ENTRIES SUPPLIED ▸
•••••
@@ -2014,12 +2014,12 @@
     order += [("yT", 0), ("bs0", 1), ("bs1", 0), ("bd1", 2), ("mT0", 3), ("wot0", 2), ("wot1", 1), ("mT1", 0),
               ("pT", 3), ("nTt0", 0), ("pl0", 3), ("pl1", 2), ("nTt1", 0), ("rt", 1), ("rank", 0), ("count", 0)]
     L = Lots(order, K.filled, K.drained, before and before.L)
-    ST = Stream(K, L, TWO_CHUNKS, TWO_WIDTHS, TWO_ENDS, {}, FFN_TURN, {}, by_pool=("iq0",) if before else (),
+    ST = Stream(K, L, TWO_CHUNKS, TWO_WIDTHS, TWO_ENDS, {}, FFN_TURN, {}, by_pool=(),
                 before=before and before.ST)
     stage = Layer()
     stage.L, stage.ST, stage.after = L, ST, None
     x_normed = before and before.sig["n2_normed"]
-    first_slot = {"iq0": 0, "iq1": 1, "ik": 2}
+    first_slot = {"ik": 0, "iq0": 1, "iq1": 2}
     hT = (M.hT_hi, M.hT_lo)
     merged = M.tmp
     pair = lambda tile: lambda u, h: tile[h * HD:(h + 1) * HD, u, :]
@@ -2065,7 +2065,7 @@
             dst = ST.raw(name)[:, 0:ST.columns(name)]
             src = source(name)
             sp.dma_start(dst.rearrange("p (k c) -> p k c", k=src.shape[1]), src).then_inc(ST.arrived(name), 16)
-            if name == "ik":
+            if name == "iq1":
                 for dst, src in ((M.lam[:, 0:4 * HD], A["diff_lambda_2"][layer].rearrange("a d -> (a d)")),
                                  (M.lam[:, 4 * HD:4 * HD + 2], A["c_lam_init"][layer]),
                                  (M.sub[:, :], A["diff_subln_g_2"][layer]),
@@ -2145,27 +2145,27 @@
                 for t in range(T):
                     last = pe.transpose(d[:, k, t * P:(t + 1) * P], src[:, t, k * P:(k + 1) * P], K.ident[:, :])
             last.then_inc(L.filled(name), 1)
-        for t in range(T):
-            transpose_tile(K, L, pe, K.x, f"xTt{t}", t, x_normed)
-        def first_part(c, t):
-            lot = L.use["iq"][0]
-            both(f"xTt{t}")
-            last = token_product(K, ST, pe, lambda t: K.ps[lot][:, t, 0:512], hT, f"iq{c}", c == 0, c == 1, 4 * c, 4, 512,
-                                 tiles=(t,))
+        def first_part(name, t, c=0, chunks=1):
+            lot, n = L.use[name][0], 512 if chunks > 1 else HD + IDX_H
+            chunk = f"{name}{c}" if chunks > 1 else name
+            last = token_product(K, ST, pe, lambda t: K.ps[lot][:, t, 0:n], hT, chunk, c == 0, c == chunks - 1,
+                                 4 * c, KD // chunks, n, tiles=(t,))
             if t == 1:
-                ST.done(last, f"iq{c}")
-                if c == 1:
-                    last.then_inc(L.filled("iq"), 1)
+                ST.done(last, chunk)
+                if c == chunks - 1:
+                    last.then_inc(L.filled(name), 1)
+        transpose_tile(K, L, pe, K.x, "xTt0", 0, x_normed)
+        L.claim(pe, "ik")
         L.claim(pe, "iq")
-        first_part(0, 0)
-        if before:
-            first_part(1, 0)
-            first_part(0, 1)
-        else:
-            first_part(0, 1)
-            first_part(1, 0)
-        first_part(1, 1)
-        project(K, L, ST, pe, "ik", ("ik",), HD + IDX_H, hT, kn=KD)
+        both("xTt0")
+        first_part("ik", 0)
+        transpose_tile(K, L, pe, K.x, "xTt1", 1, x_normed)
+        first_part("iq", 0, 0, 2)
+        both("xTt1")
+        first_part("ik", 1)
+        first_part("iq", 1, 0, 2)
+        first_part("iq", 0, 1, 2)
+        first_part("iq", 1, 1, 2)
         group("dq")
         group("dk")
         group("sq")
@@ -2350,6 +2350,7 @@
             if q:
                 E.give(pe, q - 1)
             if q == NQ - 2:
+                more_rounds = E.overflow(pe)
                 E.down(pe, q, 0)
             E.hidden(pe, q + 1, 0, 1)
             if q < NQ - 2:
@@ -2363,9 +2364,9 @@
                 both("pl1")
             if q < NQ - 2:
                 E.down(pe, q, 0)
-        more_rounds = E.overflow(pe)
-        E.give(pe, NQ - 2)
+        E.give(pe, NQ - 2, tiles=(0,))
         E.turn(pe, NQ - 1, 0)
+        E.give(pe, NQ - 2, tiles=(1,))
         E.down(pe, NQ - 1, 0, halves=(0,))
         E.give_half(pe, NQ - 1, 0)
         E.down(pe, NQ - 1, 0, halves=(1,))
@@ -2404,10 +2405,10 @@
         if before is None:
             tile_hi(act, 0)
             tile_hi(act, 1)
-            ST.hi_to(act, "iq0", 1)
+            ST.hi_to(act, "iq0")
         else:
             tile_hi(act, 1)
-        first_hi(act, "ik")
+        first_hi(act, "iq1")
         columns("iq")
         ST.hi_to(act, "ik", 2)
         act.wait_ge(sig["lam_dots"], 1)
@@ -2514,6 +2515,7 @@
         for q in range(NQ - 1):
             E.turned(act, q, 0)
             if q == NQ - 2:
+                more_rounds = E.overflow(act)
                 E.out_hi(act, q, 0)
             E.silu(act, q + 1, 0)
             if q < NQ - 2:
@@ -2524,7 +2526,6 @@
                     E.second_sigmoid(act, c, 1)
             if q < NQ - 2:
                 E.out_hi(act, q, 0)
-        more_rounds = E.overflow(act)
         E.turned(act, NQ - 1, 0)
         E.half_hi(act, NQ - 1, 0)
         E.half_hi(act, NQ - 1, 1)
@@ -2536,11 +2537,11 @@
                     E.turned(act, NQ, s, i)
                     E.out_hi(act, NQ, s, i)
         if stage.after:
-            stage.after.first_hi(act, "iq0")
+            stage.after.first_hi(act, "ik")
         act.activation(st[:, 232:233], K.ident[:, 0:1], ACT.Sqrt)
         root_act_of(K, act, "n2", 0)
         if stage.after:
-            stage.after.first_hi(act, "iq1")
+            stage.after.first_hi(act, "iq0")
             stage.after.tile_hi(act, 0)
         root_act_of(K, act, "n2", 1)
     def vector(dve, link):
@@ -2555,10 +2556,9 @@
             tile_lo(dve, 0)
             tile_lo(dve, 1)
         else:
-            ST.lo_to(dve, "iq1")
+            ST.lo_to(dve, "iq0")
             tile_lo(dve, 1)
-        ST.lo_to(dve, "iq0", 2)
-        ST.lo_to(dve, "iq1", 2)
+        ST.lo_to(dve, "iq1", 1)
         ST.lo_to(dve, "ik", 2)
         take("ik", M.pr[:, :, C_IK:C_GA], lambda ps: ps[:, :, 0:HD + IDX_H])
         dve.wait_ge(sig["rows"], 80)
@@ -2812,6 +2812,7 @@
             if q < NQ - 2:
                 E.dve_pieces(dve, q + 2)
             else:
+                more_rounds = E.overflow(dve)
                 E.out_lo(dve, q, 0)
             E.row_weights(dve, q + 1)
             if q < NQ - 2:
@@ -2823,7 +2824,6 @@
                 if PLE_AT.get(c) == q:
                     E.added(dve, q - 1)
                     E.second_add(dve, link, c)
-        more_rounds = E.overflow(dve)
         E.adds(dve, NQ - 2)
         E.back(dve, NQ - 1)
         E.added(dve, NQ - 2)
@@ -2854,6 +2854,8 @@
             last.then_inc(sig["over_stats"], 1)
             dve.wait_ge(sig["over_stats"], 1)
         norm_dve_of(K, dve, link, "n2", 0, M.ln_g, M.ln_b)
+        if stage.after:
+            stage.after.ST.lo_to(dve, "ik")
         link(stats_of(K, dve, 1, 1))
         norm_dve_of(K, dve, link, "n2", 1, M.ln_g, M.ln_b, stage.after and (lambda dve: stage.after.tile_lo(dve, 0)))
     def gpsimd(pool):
•••••
Return, unchanged, the run of lines above that opens with the line containing "-2812,6 +2812,7 @@" and closes with the line containing "E.second_add(dve, link, c)". Include both.

@@ -2812,6 +2812,7 @@
             if q < NQ - 2:
                 E.dve_pieces(dve, q + 2)
             else:
+                more_rounds = E.overflow(dve)
                 E.out_lo(dve, q, 0)
             E.row_weights(dve, q + 1)
             if q < NQ - 2:
@@ -2823,7 +2824,6 @@
                 if PLE_AT.get(c) == q:
                     E.added(dve, q - 1)
                     E.second_add(dve, link, c)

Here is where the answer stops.